* _DATA EXTRACTS_:
◇ ◇ ◇ ◇ ◇ ◇ ◇

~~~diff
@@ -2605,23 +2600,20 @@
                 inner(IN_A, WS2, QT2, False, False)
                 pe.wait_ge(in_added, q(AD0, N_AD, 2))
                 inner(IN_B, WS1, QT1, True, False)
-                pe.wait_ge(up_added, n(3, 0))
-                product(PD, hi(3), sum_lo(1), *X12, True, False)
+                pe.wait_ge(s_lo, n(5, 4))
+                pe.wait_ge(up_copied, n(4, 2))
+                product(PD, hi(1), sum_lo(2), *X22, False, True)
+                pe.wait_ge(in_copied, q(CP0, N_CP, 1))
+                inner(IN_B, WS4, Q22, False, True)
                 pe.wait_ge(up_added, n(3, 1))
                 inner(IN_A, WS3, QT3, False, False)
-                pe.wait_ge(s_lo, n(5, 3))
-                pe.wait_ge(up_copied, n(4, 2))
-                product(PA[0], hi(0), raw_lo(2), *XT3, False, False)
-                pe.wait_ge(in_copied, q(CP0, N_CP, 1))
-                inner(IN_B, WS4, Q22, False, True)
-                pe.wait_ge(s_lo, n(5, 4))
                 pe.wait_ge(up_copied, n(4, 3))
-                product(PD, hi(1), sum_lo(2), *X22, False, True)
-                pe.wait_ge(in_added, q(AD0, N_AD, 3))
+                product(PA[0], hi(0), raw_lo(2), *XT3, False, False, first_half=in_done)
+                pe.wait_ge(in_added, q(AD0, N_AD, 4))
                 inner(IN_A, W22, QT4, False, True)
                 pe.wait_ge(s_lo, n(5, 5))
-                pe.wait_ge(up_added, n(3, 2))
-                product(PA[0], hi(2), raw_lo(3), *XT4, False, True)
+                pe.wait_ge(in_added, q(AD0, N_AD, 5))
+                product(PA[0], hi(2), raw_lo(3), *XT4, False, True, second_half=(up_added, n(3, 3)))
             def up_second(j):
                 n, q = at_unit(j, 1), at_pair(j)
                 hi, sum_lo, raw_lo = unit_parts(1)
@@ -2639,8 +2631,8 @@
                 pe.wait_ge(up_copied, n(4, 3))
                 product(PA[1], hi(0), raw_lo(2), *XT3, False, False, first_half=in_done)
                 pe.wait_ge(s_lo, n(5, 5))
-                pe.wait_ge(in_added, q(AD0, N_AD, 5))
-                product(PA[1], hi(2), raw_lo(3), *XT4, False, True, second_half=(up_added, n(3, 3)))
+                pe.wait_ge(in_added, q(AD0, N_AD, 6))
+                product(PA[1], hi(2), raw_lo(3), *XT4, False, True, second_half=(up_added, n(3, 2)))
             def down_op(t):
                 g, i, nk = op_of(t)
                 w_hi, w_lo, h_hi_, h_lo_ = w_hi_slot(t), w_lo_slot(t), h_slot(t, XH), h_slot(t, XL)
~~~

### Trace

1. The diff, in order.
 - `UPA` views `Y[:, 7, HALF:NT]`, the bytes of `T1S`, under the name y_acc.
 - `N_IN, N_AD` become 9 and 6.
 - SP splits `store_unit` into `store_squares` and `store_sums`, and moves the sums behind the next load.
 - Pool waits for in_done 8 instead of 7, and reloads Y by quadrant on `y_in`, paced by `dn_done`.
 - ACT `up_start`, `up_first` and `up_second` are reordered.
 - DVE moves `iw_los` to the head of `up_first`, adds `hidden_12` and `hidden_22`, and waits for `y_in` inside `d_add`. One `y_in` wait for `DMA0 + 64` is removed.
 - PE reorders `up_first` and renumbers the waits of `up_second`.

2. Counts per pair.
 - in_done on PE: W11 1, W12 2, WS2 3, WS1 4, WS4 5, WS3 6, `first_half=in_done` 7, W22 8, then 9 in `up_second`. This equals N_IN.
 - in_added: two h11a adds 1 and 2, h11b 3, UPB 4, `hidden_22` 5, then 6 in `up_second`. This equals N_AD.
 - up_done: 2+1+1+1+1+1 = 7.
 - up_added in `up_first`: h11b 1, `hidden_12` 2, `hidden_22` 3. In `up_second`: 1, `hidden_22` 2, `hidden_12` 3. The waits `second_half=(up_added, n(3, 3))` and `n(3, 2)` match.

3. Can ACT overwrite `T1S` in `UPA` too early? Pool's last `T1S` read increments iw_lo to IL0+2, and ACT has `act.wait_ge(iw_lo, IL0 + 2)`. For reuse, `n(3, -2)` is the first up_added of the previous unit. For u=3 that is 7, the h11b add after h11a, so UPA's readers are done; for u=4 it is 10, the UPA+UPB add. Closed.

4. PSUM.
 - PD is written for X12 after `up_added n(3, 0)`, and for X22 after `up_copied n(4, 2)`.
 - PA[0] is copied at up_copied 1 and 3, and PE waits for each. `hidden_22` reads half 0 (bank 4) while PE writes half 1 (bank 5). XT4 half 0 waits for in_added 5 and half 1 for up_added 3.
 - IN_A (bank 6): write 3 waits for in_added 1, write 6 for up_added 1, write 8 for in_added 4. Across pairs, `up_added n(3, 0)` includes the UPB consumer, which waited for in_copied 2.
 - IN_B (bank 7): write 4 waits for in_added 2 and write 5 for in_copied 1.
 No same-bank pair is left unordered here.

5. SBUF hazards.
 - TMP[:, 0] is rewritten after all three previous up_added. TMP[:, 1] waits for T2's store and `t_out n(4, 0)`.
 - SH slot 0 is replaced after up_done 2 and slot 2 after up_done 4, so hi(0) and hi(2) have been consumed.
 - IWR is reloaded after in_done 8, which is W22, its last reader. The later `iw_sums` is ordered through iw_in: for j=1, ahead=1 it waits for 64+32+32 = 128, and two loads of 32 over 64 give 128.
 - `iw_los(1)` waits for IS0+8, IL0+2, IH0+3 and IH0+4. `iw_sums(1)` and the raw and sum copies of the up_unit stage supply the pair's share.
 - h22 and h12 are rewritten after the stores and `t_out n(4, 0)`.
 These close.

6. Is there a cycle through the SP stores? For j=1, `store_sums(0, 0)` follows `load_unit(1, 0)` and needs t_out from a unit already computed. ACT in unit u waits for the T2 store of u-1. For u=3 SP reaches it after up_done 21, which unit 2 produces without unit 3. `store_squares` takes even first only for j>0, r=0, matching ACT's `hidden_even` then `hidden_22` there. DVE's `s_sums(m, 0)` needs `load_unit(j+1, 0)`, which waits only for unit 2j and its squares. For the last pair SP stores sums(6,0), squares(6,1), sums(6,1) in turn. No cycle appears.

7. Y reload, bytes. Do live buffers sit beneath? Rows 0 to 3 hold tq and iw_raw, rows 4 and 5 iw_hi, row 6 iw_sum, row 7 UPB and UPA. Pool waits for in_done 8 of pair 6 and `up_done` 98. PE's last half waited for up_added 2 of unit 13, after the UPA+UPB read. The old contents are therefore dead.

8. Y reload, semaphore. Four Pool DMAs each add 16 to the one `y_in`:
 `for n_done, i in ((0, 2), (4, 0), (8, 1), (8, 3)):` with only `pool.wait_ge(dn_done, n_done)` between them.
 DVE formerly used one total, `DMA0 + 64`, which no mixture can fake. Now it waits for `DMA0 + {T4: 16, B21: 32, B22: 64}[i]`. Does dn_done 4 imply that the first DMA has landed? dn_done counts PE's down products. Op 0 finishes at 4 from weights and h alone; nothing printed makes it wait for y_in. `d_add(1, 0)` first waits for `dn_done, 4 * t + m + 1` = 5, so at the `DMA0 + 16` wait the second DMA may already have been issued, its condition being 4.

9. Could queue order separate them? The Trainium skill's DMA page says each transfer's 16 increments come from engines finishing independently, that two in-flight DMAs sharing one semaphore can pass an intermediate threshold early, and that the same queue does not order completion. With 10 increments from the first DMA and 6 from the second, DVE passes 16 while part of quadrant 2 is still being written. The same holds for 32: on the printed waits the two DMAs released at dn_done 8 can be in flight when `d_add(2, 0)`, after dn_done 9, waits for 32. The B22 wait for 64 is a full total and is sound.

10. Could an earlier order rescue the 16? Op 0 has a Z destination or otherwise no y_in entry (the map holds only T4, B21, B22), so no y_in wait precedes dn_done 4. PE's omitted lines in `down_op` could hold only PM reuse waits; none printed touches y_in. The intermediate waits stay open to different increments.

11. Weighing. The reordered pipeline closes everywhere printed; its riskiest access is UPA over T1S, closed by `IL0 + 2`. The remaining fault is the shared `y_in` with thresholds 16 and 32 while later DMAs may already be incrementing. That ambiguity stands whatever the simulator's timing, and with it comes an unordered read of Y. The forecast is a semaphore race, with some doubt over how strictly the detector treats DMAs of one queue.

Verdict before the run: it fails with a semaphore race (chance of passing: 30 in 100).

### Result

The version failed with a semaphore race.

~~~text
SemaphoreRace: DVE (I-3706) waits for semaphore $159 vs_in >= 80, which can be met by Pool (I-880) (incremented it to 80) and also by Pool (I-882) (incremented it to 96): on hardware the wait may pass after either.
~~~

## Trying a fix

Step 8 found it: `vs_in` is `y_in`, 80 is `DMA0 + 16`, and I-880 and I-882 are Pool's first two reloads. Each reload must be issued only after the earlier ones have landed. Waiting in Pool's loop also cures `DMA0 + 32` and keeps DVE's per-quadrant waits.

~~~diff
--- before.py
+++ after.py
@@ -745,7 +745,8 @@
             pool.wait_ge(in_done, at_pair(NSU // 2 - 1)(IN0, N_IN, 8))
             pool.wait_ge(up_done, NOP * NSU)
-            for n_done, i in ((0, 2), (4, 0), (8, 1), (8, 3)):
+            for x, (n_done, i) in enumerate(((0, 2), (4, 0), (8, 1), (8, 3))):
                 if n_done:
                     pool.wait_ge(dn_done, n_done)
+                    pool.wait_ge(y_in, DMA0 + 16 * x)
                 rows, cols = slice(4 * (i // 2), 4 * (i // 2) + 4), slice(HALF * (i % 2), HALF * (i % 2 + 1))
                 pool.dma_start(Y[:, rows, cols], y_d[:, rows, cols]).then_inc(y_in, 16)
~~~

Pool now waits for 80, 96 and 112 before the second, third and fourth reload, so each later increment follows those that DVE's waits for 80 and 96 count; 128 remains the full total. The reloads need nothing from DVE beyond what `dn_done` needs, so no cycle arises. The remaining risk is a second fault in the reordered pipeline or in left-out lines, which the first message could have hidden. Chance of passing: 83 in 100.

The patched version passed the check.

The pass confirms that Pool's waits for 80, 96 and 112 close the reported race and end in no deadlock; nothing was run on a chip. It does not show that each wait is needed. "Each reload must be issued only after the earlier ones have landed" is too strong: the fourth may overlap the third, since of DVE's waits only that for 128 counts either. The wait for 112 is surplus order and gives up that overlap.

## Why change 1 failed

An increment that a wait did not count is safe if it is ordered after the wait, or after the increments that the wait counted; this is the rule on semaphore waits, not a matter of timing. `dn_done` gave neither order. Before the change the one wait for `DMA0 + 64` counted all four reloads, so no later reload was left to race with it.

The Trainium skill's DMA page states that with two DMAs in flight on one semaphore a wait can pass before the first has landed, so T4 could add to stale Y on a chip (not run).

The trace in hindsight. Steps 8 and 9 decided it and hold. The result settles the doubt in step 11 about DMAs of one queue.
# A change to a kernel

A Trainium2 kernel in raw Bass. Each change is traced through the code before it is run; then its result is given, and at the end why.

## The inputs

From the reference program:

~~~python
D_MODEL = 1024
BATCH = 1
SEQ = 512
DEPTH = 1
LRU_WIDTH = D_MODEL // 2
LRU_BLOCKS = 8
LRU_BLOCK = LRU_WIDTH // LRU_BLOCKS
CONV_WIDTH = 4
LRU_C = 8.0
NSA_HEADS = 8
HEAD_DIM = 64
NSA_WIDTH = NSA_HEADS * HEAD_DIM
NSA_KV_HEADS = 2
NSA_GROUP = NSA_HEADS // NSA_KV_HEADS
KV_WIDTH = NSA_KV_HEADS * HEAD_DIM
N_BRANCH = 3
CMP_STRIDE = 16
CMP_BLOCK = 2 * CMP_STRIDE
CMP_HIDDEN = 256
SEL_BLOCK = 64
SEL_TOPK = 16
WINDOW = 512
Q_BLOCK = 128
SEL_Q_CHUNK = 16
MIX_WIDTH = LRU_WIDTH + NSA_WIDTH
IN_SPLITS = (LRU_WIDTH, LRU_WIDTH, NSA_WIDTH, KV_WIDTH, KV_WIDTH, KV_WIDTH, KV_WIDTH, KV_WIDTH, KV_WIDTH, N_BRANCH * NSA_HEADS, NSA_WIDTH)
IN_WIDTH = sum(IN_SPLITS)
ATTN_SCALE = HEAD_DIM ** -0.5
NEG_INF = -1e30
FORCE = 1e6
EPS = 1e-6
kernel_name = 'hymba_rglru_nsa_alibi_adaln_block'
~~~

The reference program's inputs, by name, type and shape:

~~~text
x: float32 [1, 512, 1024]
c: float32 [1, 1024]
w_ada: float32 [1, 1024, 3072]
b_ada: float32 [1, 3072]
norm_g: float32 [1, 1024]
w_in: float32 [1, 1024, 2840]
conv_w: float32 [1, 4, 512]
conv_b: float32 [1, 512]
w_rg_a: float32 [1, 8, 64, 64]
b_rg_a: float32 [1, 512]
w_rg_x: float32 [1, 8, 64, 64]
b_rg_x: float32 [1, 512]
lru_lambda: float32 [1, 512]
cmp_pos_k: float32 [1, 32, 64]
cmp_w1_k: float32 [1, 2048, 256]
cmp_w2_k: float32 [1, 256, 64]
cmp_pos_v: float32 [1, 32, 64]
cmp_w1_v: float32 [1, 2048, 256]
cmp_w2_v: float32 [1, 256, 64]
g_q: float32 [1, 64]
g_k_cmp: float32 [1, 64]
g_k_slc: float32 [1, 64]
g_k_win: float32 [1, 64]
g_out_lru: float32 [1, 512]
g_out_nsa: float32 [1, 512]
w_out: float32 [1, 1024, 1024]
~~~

◇ ◇ ◇ ◇ ◇ ◇ ◇

* _AIM OF THE EXERCISE_: Return exactly the lines above from the line that has "Verdict before the" through the line that has "SemaphoreRace: DVE (I-3706)", inclusive, and nothing else.

* _SOLVED EXERCISE_:
Verdict before the run: it fails with a semaphore race (chance of passing: 30 in 100).

### Result

The version failed with a semaphore race.

~~~text
SemaphoreRace: DVE (I-3706) waits for semaphore $159 vs_in >= 80, which can be met by Pool (I-880) (incremented it to 80) and also by Pool (I-882) (incremented it to 96): on hardware the wait may pass after either.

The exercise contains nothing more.